• _Work to complete_: Go through the entries below line by line and count those containing "both"; the answer is that count alone.

═══ Available data

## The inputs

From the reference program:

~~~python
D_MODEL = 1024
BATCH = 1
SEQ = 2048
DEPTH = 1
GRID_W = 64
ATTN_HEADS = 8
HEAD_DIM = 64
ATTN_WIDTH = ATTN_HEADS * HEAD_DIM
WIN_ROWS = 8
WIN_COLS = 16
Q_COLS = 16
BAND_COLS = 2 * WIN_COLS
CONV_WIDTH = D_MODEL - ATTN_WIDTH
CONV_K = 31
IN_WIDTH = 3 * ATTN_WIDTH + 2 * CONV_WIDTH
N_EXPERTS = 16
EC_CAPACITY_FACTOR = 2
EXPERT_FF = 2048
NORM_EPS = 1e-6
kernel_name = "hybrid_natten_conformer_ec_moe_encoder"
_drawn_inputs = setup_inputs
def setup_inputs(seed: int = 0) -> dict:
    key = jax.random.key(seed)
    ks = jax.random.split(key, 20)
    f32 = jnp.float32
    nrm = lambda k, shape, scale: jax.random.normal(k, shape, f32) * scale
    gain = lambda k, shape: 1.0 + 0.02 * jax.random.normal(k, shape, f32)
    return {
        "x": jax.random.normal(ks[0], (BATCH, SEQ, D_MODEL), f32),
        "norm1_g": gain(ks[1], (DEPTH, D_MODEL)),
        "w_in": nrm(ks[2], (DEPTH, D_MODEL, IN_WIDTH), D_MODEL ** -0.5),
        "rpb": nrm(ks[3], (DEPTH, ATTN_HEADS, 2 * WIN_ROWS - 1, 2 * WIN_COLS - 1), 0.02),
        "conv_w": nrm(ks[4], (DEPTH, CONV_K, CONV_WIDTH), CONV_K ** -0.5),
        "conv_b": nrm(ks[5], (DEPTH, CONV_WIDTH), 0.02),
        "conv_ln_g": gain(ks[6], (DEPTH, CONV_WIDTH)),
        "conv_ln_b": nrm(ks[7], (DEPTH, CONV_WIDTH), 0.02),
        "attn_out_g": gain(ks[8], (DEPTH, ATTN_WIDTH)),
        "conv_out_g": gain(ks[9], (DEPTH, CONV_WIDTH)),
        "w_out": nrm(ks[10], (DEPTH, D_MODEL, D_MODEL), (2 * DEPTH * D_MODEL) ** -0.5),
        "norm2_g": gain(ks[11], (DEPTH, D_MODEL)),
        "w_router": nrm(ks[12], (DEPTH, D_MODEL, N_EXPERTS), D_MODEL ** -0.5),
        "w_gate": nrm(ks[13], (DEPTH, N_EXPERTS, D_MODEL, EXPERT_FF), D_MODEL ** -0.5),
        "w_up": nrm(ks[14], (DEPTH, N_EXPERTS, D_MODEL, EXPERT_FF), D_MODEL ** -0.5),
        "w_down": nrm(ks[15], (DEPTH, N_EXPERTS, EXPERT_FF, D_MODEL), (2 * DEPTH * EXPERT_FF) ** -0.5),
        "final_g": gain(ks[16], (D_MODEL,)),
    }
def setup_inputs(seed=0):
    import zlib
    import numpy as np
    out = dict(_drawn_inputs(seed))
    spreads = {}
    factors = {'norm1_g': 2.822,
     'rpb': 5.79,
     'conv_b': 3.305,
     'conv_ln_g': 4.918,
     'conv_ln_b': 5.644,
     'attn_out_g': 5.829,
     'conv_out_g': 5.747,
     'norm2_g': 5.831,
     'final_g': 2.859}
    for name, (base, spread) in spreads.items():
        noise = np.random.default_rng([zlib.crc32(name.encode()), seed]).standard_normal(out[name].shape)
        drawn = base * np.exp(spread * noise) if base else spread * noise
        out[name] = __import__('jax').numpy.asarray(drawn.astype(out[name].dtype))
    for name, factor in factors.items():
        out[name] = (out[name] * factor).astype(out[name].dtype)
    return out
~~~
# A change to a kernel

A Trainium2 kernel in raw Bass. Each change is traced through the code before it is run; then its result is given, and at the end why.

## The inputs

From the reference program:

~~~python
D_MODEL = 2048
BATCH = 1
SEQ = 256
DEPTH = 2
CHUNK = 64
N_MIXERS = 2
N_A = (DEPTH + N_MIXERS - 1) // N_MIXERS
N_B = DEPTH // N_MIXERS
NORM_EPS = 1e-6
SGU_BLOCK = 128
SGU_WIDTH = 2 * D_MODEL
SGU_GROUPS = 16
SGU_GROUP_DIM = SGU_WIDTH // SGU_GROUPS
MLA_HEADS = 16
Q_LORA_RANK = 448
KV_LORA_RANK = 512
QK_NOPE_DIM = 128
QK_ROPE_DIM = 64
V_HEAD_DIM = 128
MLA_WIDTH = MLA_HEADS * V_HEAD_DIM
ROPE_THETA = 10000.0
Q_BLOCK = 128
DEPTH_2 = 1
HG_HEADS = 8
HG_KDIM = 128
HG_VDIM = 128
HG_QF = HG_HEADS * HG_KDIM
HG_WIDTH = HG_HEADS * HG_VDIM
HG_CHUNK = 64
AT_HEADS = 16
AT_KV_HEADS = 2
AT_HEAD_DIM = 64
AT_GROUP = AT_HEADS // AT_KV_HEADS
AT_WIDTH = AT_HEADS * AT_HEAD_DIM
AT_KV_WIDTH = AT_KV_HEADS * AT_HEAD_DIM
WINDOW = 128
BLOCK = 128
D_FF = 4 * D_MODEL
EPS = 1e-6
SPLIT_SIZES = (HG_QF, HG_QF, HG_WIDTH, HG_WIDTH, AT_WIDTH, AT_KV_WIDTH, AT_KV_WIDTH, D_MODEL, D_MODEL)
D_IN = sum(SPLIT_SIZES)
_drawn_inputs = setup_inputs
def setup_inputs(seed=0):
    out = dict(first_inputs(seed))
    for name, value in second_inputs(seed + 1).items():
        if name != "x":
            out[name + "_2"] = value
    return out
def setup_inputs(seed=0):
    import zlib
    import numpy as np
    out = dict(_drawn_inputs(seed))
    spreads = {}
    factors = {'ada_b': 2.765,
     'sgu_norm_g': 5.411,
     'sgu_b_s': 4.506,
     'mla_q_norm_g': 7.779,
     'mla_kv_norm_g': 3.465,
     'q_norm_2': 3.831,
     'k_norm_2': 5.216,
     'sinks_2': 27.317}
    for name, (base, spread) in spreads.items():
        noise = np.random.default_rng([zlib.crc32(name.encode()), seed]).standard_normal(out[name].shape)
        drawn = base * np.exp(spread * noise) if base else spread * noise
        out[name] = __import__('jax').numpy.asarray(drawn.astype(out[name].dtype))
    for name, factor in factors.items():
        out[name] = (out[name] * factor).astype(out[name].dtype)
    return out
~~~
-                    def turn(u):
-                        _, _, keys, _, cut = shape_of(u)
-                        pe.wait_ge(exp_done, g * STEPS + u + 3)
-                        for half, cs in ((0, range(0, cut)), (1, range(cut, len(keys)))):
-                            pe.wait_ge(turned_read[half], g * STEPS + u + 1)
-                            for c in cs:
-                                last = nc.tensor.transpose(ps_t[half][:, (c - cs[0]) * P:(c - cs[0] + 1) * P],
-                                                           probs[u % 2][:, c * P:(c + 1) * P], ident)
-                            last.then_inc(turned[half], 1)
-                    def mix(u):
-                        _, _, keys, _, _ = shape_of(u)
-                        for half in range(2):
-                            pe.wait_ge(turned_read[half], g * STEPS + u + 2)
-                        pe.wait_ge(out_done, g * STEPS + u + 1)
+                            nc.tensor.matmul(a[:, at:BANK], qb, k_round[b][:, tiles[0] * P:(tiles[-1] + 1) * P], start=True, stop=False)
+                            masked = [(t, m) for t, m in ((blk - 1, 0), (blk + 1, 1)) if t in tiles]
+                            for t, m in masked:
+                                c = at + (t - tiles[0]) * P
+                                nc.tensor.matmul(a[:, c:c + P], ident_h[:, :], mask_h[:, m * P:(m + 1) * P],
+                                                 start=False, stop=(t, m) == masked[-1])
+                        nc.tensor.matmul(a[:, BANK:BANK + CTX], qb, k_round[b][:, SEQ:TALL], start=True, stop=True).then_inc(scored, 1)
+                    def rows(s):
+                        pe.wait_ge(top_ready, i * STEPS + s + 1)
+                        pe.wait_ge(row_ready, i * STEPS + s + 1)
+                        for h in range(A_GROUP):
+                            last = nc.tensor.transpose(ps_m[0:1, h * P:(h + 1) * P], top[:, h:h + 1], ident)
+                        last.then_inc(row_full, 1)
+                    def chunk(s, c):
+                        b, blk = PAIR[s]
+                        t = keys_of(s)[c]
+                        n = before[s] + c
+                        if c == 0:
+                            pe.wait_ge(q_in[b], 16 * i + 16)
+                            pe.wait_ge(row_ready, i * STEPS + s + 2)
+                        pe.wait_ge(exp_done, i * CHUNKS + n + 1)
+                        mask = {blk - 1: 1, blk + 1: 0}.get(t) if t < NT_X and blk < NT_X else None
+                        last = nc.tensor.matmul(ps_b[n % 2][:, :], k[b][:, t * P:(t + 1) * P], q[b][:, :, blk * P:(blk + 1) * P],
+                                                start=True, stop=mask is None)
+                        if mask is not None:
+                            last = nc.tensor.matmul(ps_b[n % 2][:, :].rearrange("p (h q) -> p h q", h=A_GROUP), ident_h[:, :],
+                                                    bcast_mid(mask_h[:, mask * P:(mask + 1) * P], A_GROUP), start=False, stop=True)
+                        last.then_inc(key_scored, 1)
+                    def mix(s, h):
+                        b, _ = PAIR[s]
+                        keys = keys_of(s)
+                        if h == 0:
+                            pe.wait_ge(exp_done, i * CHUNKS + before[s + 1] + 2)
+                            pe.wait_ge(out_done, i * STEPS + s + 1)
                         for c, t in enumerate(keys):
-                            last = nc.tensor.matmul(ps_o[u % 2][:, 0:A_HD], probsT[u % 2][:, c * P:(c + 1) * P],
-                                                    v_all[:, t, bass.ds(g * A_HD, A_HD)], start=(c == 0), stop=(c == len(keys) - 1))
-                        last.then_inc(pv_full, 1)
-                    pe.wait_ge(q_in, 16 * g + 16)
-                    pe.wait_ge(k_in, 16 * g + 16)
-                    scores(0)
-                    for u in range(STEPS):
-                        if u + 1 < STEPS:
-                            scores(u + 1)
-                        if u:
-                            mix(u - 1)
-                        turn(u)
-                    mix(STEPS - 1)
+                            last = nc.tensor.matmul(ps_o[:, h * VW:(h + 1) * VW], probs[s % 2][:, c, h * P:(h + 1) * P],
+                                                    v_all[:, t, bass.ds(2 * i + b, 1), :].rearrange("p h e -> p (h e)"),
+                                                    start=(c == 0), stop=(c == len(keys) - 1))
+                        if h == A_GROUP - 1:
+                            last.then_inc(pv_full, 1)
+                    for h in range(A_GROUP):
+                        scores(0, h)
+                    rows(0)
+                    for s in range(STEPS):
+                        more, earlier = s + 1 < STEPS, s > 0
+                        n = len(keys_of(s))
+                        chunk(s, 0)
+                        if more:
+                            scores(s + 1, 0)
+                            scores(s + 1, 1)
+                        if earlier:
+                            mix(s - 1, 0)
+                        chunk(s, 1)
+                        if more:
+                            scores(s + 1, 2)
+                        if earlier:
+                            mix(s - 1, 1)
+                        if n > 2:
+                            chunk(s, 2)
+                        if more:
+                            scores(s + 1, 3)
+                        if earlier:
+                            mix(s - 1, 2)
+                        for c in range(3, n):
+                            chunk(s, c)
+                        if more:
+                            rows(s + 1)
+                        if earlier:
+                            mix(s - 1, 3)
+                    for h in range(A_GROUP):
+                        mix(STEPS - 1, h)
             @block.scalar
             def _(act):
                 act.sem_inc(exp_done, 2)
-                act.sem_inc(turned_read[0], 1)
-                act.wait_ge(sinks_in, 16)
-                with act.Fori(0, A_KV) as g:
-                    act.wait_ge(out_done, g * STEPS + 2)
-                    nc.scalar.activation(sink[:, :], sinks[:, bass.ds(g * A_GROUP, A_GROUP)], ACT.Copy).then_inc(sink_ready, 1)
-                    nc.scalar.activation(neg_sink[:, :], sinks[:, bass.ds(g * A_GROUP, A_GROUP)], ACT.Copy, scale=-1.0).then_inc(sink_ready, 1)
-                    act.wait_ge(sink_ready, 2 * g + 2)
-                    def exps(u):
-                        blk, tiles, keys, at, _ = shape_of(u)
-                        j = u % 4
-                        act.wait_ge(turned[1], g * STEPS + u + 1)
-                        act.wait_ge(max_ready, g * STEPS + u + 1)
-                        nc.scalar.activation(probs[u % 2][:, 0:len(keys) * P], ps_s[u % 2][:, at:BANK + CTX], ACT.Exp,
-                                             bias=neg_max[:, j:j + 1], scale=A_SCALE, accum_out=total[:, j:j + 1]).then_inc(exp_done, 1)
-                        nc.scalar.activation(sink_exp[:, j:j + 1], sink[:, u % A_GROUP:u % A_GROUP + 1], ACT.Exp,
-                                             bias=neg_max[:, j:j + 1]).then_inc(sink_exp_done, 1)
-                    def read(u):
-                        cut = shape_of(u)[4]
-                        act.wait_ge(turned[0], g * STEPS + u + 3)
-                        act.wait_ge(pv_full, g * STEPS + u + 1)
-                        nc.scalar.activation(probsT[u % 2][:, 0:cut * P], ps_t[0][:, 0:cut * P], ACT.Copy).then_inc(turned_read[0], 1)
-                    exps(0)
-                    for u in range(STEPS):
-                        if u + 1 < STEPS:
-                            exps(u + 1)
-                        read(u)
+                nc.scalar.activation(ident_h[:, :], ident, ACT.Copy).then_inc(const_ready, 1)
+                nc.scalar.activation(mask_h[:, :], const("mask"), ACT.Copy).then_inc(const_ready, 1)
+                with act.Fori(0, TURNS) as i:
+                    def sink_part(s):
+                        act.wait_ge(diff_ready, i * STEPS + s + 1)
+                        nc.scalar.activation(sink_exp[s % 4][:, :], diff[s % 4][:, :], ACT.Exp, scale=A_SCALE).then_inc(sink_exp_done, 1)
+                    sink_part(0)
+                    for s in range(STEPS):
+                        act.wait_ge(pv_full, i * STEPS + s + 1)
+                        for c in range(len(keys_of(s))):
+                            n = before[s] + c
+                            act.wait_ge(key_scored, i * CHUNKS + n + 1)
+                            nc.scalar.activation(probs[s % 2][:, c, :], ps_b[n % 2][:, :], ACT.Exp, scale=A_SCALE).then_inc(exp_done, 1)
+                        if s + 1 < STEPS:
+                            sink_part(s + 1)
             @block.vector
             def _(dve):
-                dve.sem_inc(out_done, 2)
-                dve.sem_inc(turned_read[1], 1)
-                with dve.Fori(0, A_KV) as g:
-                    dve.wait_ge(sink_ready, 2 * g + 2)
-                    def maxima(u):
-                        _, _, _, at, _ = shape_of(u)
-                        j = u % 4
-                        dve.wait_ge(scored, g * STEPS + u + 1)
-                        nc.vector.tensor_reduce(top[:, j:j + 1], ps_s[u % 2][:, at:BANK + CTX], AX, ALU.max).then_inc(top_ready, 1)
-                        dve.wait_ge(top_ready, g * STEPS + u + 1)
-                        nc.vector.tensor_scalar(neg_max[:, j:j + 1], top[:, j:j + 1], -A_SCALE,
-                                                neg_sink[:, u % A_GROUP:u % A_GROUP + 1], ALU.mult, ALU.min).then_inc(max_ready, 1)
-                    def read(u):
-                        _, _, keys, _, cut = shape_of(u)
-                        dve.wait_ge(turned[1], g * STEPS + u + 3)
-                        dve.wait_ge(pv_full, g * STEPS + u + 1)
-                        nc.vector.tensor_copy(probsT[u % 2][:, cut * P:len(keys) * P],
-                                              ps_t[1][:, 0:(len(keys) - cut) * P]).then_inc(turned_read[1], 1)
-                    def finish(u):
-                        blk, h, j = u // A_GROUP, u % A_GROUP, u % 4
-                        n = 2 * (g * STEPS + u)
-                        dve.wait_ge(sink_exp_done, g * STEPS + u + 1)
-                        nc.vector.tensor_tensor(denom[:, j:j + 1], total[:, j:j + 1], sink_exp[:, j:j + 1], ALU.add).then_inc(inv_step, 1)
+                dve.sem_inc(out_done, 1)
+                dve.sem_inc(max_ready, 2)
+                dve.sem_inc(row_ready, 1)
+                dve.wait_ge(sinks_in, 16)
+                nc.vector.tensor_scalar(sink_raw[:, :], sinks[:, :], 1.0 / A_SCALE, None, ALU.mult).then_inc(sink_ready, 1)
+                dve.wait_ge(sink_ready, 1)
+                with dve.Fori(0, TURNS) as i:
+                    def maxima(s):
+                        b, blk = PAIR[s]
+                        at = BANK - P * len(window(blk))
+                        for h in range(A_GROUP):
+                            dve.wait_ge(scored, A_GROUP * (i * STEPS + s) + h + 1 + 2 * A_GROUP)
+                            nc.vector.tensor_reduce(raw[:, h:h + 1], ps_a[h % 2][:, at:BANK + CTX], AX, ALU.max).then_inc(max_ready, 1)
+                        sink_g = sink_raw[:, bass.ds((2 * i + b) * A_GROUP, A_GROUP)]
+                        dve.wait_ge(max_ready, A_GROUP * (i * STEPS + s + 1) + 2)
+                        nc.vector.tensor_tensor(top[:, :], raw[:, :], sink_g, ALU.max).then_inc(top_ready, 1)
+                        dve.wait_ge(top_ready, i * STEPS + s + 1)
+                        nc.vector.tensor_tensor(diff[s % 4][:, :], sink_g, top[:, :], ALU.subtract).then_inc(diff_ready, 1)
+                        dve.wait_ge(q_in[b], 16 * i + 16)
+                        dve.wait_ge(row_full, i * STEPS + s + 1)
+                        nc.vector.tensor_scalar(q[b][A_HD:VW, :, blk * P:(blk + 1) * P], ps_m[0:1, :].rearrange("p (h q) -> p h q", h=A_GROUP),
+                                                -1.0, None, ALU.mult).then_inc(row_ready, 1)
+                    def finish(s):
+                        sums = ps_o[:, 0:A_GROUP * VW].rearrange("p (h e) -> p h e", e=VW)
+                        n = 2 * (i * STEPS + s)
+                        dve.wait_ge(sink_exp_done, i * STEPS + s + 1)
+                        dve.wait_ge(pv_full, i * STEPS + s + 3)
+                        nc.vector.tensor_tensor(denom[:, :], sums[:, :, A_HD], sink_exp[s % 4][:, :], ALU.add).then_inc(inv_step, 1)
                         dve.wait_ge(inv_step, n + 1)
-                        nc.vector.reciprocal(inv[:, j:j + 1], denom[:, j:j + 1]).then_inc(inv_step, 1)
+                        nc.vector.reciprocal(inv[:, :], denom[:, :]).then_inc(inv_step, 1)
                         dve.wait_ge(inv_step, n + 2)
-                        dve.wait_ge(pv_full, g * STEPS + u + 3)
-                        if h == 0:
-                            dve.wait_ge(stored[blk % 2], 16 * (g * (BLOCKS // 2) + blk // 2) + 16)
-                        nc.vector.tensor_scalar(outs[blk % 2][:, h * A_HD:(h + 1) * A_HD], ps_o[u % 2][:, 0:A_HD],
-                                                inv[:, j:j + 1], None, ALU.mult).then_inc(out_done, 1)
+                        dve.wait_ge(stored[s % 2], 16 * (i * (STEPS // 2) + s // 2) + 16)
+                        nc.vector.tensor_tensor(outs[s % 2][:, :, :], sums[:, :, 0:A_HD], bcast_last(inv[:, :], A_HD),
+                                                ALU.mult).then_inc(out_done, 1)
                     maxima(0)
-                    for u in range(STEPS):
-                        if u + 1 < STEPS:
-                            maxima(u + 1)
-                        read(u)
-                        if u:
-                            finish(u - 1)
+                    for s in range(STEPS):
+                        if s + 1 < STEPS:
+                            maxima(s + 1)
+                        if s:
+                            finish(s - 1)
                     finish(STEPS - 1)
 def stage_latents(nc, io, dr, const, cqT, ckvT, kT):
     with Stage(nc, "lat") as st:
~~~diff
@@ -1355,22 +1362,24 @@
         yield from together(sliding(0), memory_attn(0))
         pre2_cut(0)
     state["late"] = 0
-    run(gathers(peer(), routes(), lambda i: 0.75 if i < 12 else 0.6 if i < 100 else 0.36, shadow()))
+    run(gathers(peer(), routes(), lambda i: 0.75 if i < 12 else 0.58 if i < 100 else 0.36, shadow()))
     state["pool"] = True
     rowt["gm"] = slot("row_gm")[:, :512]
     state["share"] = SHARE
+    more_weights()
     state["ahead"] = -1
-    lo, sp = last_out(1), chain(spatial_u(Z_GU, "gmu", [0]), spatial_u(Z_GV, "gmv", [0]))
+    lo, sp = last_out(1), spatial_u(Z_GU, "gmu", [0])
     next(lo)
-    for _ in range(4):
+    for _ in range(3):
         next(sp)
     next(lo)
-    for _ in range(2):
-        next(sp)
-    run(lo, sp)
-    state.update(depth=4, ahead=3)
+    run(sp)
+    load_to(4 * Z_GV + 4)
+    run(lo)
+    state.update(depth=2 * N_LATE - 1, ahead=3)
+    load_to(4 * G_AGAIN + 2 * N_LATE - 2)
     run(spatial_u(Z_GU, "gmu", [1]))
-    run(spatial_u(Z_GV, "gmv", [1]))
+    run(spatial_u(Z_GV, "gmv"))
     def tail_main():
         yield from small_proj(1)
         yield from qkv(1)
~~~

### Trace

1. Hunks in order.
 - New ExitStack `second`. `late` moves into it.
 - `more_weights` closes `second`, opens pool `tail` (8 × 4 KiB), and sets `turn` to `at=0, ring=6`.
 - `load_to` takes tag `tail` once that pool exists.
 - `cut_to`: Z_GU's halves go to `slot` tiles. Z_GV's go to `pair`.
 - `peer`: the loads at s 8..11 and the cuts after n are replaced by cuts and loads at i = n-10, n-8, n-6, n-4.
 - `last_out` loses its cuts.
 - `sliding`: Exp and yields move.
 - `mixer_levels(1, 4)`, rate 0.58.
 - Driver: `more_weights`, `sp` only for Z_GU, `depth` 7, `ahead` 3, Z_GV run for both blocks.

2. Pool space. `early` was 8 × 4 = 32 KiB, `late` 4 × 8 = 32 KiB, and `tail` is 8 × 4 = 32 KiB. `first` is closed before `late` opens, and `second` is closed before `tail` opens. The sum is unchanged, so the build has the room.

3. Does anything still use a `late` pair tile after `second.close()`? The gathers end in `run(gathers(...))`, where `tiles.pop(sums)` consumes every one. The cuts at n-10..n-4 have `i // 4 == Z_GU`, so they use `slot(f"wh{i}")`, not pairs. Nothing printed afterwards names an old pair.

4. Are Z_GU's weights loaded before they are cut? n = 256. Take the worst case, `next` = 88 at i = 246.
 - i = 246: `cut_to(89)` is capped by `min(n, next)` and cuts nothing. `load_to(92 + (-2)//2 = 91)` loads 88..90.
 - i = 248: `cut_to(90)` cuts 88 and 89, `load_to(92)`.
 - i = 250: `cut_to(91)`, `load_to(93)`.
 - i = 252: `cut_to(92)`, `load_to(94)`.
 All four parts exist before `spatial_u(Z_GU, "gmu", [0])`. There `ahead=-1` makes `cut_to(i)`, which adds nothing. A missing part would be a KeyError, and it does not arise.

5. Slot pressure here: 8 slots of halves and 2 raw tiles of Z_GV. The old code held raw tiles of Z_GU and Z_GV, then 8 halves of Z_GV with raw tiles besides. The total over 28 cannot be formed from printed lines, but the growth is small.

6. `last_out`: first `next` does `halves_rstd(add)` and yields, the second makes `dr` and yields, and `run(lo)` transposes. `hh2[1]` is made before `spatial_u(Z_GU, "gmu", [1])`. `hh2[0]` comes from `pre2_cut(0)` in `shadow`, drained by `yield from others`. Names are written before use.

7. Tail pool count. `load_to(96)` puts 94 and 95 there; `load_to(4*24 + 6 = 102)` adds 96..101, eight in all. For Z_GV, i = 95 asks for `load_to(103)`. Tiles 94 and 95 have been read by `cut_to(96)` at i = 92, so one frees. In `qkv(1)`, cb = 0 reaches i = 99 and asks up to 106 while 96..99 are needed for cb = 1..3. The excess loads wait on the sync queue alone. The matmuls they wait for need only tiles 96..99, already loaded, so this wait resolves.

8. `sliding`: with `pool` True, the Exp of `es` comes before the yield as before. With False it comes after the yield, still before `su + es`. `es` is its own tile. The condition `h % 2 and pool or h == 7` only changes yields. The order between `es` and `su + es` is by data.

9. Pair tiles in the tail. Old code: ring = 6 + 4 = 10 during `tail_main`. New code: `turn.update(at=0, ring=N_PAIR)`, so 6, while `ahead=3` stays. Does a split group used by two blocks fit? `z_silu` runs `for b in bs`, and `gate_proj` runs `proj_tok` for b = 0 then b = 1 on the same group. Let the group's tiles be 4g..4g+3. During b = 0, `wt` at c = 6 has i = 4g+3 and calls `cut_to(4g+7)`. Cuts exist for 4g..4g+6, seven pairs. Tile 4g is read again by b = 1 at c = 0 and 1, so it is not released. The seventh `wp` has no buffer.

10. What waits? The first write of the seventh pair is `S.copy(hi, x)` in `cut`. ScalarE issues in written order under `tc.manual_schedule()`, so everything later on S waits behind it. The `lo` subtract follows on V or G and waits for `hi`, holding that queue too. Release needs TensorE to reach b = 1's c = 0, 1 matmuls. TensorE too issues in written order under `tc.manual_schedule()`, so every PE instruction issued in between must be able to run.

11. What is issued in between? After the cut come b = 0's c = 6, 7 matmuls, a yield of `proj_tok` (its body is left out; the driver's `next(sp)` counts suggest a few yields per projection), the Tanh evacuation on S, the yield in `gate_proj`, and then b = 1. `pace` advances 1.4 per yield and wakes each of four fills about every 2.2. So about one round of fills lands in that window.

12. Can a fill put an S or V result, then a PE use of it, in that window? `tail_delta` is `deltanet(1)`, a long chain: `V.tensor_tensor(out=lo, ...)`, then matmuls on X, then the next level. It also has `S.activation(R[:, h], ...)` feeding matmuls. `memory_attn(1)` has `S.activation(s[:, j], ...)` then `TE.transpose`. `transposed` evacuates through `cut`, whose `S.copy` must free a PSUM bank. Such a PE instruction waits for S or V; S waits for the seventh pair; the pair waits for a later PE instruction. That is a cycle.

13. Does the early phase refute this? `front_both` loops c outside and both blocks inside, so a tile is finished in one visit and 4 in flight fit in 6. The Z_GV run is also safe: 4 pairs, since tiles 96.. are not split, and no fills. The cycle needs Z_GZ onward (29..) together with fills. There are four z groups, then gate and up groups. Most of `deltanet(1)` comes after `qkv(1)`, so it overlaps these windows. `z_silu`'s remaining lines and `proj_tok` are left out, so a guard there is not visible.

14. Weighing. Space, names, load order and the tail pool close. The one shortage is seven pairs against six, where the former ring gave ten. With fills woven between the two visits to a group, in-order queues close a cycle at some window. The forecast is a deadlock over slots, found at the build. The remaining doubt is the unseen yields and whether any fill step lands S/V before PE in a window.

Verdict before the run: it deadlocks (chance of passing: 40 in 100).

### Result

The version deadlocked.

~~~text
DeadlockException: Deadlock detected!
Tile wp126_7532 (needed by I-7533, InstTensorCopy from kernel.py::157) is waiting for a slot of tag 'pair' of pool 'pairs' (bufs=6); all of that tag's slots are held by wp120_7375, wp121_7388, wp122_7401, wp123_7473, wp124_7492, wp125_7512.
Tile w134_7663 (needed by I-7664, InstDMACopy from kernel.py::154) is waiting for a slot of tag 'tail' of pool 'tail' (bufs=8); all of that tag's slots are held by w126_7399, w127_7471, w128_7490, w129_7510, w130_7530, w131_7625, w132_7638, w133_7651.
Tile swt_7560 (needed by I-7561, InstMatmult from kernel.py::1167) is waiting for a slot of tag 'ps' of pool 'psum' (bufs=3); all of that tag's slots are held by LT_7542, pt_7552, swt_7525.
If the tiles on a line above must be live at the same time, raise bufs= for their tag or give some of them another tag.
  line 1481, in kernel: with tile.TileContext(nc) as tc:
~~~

══════

• _Result below_: 2